* Requirement *
Scan the records for the word "runs". Report each line where it occurs.

==== Extracted data

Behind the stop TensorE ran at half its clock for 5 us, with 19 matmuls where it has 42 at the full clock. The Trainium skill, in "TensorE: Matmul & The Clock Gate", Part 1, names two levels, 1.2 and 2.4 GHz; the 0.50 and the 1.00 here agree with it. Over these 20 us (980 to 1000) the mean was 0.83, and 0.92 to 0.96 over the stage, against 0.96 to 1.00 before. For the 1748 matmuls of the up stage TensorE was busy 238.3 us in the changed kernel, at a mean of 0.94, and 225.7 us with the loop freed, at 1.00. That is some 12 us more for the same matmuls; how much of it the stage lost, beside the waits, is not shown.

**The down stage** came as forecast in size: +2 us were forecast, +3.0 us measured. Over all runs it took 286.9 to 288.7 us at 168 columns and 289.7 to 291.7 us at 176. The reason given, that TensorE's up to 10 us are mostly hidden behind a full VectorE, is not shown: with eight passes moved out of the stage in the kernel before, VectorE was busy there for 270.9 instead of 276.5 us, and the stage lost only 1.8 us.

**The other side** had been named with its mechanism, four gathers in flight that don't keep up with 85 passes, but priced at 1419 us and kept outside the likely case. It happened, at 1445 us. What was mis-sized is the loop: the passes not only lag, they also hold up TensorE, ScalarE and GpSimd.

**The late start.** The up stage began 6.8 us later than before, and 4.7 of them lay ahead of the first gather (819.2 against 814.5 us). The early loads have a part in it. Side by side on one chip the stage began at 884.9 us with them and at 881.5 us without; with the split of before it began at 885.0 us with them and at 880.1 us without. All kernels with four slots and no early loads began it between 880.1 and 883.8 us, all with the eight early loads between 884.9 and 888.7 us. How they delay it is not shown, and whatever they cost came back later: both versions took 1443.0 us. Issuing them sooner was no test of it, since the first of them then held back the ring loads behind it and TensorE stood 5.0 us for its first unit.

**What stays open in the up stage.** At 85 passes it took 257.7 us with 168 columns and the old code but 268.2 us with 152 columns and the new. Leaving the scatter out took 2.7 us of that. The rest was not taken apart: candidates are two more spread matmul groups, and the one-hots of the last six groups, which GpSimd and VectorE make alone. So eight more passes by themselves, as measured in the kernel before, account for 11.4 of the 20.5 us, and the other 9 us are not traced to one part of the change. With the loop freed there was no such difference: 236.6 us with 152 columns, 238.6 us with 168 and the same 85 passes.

========
==== Extracted data

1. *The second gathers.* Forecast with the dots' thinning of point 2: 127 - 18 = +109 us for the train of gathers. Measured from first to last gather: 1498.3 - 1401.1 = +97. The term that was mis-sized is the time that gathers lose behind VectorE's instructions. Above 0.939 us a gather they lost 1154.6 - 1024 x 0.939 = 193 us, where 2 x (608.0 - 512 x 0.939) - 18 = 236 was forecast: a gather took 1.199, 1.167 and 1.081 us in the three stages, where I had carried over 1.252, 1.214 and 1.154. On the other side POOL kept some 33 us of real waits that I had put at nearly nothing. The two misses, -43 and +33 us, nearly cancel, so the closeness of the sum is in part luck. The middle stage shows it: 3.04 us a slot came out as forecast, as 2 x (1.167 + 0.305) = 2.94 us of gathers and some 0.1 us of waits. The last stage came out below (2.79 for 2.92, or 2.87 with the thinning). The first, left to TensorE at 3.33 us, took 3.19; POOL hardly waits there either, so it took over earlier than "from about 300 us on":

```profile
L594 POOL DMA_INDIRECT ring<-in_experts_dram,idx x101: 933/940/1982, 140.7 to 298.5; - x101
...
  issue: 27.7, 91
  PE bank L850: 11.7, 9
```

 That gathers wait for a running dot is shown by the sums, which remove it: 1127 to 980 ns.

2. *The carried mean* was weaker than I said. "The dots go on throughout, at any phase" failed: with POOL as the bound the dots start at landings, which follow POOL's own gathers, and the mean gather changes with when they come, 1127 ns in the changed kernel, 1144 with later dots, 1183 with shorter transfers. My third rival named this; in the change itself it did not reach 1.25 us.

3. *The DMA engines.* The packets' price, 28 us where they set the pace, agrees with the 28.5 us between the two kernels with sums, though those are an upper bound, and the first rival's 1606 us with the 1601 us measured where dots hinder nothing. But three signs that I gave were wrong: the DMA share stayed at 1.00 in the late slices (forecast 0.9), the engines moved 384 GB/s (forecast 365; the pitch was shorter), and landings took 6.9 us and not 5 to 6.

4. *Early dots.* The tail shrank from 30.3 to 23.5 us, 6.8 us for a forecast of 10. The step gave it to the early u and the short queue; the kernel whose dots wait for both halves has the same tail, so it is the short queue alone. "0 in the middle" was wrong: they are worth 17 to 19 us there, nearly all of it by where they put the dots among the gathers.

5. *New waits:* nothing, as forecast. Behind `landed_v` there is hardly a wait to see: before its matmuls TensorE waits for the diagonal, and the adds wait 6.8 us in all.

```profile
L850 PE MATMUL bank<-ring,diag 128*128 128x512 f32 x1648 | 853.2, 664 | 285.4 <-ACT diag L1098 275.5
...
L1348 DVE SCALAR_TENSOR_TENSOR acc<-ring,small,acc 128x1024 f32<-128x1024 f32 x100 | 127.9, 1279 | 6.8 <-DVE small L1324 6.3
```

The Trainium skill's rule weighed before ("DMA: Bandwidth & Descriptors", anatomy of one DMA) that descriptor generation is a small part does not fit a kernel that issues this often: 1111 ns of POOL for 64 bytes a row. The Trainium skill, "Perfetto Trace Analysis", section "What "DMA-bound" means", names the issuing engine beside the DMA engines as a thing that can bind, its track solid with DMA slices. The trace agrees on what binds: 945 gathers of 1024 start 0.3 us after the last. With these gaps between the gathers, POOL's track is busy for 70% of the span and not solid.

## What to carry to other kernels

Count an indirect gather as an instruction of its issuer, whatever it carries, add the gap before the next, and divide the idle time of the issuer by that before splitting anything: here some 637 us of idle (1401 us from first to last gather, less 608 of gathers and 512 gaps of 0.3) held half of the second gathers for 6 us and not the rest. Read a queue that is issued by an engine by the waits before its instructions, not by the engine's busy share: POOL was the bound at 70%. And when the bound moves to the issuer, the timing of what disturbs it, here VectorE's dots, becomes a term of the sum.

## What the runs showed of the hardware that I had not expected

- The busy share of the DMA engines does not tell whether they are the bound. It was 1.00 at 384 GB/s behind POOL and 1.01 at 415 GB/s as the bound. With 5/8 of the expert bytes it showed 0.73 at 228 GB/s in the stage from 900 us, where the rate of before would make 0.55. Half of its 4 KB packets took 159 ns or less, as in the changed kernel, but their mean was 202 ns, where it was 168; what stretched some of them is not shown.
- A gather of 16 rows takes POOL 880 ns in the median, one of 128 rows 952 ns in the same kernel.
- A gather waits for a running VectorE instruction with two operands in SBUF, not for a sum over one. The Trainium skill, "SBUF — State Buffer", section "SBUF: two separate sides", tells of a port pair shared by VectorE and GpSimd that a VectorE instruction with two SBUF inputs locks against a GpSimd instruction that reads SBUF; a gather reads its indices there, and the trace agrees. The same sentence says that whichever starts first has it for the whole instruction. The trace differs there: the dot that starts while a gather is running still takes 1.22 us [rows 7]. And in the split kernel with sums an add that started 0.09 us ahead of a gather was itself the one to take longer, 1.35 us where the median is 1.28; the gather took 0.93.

========

* Solution for this task *
**The down stage** came as forecast in size: +2 us were forecast, +3.0 us measured. Over all runs it took 286.9 to 288.7 us at 168 columns and 289.7 to 291.7 us at 176. The reason given, that TensorE's up to 10 us are mostly hidden behind a full VectorE, is not shown: with eight passes moved out of the stage in the kernel before, VectorE was busy there for 270.9 instead of 276.5 us, and the stage lost only 1.8 us.
## What the runs showed of the hardware that I had not expected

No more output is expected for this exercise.